> Problem details: After finding the line with "5. v0 and v1" in the data below, set down exactly each line through the one with "- After: step", inclusive, and stop there.
╭─ Material for this exercise
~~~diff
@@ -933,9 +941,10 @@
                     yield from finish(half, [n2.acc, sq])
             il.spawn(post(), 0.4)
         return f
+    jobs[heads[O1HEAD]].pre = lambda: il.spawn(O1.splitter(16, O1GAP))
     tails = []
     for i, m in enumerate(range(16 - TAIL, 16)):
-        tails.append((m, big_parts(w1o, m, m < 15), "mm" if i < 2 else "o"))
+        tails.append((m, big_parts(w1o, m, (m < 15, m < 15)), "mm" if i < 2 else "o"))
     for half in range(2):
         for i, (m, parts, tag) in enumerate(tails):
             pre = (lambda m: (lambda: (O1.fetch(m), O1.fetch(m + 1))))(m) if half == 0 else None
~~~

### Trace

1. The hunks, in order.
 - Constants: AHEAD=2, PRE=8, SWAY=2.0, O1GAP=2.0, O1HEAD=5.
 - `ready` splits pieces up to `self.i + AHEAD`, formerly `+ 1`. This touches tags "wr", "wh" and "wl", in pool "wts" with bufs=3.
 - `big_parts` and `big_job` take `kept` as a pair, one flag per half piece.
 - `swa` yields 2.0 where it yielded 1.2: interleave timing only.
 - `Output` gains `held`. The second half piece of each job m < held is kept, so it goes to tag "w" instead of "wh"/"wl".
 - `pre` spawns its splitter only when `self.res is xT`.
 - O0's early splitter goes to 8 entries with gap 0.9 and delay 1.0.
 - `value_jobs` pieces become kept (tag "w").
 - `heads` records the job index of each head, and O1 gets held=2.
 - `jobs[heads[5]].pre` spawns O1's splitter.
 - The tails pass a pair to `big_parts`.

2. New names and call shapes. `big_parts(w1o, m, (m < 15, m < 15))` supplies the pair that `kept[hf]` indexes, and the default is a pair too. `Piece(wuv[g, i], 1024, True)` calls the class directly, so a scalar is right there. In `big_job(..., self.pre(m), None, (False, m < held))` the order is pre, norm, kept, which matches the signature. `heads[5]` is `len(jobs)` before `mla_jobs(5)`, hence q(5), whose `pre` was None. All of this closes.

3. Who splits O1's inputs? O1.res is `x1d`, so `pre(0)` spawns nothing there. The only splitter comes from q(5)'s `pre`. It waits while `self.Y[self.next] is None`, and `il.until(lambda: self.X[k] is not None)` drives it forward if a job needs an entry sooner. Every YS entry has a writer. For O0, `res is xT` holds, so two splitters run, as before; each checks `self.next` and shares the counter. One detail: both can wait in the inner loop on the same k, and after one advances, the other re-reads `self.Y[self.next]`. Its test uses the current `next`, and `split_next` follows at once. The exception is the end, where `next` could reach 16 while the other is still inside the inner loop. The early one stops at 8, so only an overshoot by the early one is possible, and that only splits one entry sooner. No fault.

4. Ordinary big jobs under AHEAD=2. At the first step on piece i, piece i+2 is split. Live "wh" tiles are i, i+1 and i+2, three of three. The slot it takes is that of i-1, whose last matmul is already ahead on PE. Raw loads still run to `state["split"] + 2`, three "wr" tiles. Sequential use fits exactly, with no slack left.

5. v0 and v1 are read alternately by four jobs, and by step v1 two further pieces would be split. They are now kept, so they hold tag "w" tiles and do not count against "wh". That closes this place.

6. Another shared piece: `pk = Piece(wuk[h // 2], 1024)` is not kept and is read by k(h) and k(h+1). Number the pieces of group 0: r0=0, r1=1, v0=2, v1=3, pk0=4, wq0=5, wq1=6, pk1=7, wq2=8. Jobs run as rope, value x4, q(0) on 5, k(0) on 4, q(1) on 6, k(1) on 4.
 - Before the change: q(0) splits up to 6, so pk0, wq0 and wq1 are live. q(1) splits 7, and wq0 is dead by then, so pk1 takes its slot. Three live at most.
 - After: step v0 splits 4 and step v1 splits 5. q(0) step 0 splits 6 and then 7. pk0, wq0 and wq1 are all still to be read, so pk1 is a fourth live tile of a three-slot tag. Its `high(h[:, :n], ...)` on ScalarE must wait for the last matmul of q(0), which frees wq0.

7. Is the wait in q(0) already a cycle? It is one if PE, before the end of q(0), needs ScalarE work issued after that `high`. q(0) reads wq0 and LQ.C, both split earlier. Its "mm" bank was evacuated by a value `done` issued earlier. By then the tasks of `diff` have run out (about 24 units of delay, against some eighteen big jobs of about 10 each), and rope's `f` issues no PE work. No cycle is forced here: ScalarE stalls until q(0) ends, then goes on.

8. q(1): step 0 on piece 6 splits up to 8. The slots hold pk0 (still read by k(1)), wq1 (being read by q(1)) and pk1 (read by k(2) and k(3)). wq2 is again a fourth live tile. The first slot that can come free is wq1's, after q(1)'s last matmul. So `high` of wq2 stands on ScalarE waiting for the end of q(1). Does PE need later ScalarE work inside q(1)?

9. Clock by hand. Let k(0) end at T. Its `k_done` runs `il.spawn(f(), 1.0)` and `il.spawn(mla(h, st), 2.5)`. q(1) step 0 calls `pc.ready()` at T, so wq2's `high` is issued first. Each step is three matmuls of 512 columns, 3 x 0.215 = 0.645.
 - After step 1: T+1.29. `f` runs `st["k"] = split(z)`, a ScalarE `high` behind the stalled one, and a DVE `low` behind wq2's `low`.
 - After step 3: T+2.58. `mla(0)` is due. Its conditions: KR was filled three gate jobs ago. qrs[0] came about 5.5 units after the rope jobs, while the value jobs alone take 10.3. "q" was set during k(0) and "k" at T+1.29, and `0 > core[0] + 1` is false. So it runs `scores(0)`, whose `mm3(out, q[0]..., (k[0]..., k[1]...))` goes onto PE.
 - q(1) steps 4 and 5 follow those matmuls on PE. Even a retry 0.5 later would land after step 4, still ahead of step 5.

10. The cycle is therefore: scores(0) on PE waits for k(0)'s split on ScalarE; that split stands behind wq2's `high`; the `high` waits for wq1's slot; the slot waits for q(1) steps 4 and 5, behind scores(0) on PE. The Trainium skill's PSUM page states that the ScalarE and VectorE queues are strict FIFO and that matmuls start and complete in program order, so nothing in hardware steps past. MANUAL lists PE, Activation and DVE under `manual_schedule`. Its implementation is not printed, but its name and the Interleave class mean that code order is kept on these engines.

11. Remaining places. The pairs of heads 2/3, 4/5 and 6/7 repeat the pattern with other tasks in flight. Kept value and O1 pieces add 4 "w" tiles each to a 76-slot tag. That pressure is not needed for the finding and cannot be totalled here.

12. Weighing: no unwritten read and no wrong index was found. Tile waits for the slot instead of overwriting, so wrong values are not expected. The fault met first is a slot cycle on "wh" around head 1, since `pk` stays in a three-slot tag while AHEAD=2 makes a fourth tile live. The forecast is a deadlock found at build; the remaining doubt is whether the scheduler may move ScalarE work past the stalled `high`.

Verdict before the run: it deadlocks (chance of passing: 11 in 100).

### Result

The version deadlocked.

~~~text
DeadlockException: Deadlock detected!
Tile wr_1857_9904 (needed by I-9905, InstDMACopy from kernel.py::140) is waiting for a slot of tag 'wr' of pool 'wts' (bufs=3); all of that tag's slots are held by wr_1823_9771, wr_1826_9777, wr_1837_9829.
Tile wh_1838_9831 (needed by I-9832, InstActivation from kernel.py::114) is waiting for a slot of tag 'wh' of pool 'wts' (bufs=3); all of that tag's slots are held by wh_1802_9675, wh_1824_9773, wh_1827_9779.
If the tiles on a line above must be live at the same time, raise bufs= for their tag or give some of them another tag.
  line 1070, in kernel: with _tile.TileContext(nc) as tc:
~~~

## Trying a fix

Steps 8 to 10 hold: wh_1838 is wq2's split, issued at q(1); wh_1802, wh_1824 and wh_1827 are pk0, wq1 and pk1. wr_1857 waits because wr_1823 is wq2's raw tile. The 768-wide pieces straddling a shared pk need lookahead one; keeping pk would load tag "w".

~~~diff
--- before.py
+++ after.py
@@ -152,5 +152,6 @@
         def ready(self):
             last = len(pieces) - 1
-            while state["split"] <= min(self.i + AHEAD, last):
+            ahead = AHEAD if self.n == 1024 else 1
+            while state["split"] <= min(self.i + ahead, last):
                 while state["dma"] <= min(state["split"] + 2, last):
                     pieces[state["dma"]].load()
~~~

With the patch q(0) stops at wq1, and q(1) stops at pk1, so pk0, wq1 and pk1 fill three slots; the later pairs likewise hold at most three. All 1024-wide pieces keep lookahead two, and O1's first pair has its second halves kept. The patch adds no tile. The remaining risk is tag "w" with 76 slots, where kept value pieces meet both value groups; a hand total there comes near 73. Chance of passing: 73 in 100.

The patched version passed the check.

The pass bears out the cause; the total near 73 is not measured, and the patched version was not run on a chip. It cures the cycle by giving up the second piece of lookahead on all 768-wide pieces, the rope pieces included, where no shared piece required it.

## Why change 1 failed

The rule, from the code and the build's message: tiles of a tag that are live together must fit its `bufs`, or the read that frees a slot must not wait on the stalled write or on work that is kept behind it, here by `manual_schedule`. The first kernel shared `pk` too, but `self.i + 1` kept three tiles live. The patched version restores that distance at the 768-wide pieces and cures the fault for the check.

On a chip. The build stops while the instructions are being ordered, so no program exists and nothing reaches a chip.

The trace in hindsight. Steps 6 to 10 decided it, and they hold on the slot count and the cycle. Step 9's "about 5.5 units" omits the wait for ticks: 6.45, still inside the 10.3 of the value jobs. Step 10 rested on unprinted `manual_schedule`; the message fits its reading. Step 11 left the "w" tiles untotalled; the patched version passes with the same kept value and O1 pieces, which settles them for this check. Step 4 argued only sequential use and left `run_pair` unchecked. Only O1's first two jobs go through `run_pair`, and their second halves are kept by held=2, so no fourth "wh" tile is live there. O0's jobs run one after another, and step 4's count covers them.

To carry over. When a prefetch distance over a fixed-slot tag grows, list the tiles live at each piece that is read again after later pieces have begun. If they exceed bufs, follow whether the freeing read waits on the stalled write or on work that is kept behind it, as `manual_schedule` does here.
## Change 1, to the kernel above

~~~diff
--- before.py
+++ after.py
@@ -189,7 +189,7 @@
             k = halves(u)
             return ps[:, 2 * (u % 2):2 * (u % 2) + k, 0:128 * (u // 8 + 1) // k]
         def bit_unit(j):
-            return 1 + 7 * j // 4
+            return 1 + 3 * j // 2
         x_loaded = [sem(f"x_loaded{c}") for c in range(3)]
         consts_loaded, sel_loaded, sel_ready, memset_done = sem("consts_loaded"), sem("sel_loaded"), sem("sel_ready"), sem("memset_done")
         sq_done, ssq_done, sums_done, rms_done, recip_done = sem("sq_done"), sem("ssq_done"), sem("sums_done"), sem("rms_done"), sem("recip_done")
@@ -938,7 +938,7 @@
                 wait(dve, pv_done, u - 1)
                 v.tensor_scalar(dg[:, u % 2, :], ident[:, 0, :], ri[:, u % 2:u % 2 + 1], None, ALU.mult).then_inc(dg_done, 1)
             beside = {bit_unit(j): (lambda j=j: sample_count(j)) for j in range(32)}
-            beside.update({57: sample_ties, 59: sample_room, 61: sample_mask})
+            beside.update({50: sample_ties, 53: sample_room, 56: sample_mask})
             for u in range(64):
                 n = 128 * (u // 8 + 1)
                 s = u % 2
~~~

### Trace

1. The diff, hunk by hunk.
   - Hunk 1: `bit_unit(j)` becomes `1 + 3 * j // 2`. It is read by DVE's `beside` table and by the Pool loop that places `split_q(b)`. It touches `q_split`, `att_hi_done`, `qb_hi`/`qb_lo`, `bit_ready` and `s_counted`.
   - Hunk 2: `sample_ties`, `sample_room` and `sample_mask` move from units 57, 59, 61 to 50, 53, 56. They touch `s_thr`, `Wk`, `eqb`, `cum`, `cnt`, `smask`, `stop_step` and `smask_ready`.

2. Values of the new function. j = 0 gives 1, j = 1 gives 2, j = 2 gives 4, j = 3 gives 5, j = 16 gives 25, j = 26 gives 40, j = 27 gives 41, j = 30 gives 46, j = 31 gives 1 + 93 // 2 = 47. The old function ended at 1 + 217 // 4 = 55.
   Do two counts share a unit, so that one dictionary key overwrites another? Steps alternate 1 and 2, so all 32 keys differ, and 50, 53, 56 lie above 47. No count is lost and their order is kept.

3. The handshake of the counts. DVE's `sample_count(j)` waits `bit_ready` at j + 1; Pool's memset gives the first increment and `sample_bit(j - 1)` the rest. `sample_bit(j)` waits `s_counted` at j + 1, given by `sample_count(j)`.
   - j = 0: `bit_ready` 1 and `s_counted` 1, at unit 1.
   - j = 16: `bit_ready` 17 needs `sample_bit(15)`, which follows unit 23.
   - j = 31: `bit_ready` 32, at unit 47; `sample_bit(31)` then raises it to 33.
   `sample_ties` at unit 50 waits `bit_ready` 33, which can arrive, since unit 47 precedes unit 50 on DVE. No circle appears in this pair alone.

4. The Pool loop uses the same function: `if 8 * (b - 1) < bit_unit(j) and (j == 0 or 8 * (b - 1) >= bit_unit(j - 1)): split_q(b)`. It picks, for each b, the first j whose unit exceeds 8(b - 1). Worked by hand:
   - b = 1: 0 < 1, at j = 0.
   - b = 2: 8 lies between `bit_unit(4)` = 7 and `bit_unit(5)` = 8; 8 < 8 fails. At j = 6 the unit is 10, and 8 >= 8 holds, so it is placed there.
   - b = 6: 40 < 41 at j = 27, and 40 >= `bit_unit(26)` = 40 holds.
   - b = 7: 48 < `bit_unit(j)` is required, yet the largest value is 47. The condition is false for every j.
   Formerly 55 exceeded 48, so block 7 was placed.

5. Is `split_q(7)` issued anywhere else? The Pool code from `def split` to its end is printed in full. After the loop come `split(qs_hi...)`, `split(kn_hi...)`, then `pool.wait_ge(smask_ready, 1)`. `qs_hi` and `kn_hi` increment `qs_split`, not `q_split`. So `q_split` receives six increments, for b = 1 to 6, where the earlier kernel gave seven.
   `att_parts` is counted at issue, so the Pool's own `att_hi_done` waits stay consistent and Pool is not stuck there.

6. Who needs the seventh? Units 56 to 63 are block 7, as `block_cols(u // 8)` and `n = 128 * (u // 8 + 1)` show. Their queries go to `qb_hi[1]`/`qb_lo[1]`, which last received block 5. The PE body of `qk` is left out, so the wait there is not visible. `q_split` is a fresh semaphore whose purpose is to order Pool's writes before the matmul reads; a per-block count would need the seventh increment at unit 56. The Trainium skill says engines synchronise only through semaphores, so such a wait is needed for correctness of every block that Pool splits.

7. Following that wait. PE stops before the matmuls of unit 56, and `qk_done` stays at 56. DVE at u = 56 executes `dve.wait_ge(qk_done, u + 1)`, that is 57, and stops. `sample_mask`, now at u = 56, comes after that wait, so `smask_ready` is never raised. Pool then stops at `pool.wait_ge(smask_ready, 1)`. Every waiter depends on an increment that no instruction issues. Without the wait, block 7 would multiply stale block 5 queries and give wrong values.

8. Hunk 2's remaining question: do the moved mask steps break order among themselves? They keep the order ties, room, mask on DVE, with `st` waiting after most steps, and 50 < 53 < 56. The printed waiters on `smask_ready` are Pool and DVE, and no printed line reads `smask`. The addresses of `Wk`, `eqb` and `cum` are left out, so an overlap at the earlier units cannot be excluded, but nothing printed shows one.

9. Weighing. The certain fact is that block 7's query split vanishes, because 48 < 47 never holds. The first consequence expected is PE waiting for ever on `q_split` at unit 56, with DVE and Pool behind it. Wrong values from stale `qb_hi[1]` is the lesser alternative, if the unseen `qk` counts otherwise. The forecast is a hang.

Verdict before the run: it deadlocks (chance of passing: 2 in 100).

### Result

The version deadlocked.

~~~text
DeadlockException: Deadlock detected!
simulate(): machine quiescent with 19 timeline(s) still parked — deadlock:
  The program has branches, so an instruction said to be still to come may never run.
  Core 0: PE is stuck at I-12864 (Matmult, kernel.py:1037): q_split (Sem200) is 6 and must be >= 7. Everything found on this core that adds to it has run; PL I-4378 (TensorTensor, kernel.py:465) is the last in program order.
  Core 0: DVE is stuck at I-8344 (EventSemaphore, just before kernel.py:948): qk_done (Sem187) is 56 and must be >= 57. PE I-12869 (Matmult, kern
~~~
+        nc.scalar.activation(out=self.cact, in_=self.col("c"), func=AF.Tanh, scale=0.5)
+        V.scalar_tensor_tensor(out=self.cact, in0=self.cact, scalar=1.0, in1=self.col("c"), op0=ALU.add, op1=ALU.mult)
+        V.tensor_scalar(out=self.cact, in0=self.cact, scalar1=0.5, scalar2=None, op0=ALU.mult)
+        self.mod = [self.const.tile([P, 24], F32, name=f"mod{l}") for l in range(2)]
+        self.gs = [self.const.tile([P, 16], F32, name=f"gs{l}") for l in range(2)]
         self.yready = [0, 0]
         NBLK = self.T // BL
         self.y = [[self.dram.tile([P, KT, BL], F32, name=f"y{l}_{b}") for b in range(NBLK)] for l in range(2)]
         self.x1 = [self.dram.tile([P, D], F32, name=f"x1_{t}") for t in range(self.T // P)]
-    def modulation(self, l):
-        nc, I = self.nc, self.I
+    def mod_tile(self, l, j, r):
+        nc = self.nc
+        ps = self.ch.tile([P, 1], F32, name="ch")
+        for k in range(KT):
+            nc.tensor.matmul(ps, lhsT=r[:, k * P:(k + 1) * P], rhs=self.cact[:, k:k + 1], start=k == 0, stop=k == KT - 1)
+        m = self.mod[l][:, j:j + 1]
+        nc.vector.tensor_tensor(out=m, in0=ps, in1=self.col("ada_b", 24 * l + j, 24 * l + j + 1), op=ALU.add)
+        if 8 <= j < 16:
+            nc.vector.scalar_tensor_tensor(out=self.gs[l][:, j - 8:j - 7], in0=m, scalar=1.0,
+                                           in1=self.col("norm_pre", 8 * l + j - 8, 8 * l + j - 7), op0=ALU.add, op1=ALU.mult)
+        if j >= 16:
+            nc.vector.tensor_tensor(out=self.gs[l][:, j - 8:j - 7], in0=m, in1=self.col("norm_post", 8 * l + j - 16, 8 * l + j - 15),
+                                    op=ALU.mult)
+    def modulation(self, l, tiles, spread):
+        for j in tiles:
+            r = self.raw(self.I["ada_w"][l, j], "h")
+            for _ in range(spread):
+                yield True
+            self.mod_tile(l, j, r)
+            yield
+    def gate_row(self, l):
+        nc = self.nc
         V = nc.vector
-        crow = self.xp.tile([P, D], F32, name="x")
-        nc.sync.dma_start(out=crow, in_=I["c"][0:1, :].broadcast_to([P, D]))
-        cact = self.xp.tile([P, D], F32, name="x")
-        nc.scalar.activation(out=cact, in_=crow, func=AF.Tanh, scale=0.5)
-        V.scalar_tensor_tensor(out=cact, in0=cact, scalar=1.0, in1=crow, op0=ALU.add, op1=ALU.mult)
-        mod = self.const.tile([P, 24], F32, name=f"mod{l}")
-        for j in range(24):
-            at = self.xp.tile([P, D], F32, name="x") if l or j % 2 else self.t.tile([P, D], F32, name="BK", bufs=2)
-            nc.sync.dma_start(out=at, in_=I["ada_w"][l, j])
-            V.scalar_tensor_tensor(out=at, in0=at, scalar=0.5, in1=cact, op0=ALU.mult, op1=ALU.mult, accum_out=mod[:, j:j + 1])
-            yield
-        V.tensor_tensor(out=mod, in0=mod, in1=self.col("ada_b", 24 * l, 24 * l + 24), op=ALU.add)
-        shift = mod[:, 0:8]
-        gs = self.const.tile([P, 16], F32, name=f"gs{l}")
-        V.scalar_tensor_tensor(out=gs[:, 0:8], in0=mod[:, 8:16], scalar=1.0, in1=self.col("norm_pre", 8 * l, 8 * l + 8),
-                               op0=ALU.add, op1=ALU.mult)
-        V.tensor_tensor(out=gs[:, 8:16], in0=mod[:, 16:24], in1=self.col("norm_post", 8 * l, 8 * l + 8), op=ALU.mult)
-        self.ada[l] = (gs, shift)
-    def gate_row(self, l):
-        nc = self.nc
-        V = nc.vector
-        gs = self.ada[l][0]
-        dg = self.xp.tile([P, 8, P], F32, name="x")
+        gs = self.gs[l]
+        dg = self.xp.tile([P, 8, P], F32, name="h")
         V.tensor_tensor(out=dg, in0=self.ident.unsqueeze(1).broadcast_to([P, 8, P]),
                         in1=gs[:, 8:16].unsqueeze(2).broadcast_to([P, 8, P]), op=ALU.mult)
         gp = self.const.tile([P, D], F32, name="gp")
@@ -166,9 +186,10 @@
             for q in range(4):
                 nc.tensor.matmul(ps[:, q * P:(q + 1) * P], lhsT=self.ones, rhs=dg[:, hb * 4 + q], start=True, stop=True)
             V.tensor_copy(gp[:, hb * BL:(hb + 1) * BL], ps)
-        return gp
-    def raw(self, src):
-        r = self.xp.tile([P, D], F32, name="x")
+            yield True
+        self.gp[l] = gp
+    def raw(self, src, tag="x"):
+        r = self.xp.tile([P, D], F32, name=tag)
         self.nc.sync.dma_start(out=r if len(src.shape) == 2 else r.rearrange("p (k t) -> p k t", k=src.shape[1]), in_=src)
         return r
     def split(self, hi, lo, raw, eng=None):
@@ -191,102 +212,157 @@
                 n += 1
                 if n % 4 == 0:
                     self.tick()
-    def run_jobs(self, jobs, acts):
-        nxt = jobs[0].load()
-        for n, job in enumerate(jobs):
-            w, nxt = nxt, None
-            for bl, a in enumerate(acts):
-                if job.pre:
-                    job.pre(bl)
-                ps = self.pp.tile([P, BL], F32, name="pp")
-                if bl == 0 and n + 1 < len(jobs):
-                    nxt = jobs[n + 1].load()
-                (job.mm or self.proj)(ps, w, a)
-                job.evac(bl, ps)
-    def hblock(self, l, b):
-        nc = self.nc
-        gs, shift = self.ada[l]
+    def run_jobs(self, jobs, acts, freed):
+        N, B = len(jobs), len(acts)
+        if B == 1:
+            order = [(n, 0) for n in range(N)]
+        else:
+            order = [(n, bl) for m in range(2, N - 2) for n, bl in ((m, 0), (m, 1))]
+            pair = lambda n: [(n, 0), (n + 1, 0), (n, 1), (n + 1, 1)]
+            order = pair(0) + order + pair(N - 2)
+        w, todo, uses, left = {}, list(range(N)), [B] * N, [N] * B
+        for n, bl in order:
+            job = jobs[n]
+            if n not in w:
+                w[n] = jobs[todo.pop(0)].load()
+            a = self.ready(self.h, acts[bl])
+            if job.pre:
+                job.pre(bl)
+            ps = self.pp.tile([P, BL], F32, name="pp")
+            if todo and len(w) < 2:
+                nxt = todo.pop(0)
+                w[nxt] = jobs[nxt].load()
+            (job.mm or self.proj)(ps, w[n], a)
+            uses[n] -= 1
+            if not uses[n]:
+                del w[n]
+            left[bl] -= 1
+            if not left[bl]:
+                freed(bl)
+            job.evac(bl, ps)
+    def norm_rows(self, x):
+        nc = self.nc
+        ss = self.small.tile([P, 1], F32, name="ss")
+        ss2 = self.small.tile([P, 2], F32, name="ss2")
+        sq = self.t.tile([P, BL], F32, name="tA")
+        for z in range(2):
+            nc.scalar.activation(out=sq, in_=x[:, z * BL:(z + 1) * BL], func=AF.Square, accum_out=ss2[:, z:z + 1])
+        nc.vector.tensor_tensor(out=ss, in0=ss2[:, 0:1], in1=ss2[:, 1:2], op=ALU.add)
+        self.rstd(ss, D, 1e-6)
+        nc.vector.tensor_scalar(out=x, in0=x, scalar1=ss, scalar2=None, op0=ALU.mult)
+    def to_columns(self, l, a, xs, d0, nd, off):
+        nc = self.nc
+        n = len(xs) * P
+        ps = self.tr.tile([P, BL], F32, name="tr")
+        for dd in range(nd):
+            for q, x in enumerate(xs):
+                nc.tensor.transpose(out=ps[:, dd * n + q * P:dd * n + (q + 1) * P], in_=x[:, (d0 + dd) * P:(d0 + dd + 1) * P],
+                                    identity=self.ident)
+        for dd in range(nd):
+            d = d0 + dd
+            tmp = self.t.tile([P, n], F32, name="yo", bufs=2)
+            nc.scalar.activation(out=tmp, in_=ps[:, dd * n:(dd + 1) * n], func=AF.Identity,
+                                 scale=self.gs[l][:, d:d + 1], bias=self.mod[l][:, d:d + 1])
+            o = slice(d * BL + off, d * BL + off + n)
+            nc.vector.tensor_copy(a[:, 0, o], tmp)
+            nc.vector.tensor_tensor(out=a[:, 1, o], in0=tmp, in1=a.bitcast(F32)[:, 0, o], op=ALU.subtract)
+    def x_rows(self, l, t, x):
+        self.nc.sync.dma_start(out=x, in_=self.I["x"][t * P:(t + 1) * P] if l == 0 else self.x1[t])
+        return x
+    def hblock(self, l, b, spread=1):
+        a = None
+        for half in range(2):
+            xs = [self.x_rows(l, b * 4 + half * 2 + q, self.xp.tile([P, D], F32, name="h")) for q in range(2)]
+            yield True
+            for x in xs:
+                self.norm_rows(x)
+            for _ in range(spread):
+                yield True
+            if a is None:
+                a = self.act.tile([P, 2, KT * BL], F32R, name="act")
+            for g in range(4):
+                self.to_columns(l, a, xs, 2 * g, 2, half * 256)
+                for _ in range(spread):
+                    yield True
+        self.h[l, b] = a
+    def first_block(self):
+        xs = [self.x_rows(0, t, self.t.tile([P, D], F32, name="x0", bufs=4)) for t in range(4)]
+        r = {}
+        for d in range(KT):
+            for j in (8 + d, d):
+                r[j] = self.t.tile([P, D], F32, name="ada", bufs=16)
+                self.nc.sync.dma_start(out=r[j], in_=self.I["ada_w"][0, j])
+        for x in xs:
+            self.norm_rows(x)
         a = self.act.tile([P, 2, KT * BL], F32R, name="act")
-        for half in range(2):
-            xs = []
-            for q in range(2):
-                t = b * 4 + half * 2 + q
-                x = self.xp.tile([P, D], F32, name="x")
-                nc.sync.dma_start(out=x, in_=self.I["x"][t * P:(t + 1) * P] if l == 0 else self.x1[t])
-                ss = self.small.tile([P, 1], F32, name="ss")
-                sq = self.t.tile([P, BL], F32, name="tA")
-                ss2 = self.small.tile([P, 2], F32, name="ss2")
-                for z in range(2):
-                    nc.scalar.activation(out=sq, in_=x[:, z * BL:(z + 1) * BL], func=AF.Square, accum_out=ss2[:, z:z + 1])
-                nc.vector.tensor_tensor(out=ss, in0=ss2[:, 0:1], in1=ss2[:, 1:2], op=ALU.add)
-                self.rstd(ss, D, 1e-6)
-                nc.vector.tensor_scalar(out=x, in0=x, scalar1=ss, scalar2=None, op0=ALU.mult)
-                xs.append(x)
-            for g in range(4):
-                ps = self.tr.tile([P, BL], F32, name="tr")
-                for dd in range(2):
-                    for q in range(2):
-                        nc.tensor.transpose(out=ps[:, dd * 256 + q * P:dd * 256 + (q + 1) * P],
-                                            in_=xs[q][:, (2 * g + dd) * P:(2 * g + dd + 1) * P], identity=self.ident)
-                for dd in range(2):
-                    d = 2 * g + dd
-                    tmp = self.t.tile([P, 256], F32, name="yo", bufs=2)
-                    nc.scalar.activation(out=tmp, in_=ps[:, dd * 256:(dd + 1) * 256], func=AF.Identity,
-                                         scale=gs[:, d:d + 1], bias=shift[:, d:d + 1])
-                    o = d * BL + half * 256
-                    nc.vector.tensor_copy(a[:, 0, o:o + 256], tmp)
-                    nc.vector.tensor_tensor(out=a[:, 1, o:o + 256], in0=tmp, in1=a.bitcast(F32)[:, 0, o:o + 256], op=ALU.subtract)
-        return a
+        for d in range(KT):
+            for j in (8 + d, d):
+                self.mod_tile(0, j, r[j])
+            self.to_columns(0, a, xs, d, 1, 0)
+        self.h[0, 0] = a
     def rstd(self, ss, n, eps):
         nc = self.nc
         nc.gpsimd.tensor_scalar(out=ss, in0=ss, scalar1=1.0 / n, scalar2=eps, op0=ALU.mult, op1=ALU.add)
╰─
> Exercise result:
5. v0 and v1 are read alternately by four jobs, and by step v1 two further pieces would be split. They are now kept, so they hold tag "w" tiles and do not count against "wh". That closes this place.

6. Another shared piece: `pk = Piece(wuk[h // 2], 1024)` is not kept and is read by k(h) and k(h+1). Number the pieces of group 0: r0=0, r1=1, v0=2, v1=3, pk0=4, wq0=5, wq1=6, pk1=7, wq2=8. Jobs run as rope, value x4, q(0) on 5, k(0) on 4, q(1) on 6, k(1) on 4.
 - Before the change: q(0) splits up to 6, so pk0, wq0 and wq1 are live. q(1) splits 7, and wq0 is dead by then, so pk1 takes its slot. Three live at most.
 - After: step v0 splits 4 and step v1 splits 5. q(0) step 0 splits 6 and then 7. pk0, wq0 and wq1 are all still to be read, so pk1 is a fourth live tile of a three-slot tag. Its `high(h[:, :n], ...)` on ScalarE must wait for the last matmul of q(0), which frees wq0.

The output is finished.